(WORK ORDER): Pull every line holding the word "base" out of the data and copy it.

[Records drawn from a dataset]
* * * *

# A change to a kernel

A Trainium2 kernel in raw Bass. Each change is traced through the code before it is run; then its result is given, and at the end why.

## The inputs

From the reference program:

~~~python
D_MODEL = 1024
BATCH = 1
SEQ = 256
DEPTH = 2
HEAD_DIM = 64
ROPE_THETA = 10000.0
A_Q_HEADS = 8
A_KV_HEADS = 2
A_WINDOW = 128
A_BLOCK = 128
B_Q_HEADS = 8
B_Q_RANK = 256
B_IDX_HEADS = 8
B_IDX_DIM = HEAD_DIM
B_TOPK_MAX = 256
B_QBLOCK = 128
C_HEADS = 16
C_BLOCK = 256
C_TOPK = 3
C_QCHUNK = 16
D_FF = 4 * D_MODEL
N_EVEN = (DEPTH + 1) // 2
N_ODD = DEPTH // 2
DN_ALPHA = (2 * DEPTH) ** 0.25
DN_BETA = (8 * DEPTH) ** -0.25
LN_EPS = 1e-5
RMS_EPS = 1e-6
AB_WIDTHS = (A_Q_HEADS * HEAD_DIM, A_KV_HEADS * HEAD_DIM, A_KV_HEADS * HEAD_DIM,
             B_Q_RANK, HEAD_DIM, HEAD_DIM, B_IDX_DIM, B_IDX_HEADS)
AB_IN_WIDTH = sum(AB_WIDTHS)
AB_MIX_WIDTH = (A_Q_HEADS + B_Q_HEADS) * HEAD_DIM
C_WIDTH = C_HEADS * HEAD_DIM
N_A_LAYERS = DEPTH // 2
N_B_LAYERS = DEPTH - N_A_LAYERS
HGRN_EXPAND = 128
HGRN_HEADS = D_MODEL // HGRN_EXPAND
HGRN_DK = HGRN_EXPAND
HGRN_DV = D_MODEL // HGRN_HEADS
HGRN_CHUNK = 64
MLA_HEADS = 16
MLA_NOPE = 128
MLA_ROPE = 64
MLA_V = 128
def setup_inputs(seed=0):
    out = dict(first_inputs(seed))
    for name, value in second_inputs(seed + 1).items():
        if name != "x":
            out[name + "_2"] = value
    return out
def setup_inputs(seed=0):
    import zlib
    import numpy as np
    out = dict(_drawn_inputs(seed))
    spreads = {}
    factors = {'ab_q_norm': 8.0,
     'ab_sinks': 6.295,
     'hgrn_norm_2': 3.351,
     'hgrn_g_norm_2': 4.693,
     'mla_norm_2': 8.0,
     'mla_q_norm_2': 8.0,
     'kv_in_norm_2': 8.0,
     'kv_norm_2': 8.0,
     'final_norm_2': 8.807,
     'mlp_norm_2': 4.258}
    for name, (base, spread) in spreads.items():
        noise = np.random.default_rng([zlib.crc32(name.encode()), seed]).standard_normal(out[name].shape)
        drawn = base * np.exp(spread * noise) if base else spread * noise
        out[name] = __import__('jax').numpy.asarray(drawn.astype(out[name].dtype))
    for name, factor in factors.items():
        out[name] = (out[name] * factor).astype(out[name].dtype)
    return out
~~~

* * * *

(ANSWER AREA):
    for name, (base, spread) in spreads.items():
        drawn = base * np.exp(spread * noise) if base else spread * noise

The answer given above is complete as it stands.